■ DATA RECORDS:
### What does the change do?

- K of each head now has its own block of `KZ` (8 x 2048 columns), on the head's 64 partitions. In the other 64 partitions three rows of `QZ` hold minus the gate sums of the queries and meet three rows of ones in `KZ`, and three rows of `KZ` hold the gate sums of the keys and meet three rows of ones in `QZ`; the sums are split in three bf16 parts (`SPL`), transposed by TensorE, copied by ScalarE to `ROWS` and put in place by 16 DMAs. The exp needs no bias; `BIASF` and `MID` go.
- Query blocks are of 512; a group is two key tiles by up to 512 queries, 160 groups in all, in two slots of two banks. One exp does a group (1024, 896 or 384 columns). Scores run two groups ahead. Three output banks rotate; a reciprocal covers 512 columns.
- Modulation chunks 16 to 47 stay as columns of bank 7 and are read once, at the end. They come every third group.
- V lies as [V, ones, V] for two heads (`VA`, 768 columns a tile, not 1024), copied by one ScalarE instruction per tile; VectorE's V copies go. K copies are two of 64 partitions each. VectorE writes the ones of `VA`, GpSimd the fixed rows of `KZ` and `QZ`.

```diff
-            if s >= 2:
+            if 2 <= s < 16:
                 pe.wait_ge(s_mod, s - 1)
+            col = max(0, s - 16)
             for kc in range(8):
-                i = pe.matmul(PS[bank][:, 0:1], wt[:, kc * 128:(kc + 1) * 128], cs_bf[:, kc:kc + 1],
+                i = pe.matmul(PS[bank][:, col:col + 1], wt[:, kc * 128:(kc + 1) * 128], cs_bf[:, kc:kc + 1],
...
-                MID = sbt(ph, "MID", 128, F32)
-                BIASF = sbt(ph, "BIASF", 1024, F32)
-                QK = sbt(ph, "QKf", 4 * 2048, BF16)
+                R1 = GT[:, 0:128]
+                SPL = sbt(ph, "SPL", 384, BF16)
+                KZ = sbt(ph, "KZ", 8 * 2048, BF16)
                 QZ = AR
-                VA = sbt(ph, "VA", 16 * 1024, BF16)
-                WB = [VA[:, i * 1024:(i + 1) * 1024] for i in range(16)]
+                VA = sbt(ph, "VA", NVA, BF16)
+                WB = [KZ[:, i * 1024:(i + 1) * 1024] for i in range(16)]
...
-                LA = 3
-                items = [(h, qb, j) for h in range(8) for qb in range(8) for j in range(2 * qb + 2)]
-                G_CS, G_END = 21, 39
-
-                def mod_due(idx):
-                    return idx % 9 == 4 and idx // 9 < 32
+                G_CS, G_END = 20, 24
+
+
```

■ ABOUT THIS EXERCISE: Restate every line of the data word for word.

■ ANSWER:
### What does the change do?

- K of each head now has its own block of `KZ` (8 x 2048 columns), on the head's 64 partitions. In the other 64 partitions three rows of `QZ` hold minus the gate sums of the queries and meet three rows of ones in `KZ`, and three rows of `KZ` hold the gate sums of the keys and meet three rows of ones in `QZ`; the sums are split in three bf16 parts (`SPL`), transposed by TensorE, copied by ScalarE to `ROWS` and put in place by 16 DMAs. The exp needs no bias; `BIASF` and `MID` go.
- Query blocks are of 512; a group is two key tiles by up to 512 queries, 160 groups in all, in two slots of two banks. One exp does a group (1024, 896 or 384 columns). Scores run two groups ahead. Three output banks rotate; a reciprocal covers 512 columns.
- Modulation chunks 16 to 47 stay as columns of bank 7 and are read once, at the end. They come every third group.
- V lies as [V, ones, V] for two heads (`VA`, 768 columns a tile, not 1024), copied by one ScalarE instruction per tile; VectorE's V copies go. K copies are two of 64 partitions each. VectorE writes the ones of `VA`, GpSimd the fixed rows of `KZ` and `QZ`.

```diff
-            if s >= 2:
+            if 2 <= s < 16:
                 pe.wait_ge(s_mod, s - 1)
+            col = max(0, s - 16)
             for kc in range(8):
-                i = pe.matmul(PS[bank][:, 0:1], wt[:, kc * 128:(kc + 1) * 128], cs_bf[:, kc:kc + 1],
+                i = pe.matmul(PS[bank][:, col:col + 1], wt[:, kc * 128:(kc + 1) * 128], cs_bf[:, kc:kc + 1],
...
-                MID = sbt(ph, "MID", 128, F32)
-                BIASF = sbt(ph, "BIASF", 1024, F32)
-                QK = sbt(ph, "QKf", 4 * 2048, BF16)
+                R1 = GT[:, 0:128]
+                SPL = sbt(ph, "SPL", 384, BF16)
+                KZ = sbt(ph, "KZ", 8 * 2048, BF16)
                 QZ = AR
-                VA = sbt(ph, "VA", 16 * 1024, BF16)
-                WB = [VA[:, i * 1024:(i + 1) * 1024] for i in range(16)]
+                VA = sbt(ph, "VA", NVA, BF16)
+                WB = [KZ[:, i * 1024:(i + 1) * 1024] for i in range(16)]
...
-                LA = 3
-                items = [(h, qb, j) for h in range(8) for qb in range(8) for j in range(2 * qb + 2)]
-                G_CS, G_END = 21, 39
-
-                def mod_due(idx):
-                    return idx % 9 == 4 and idx // 9 < 32
+                G_CS, G_END = 20, 24
+
+
```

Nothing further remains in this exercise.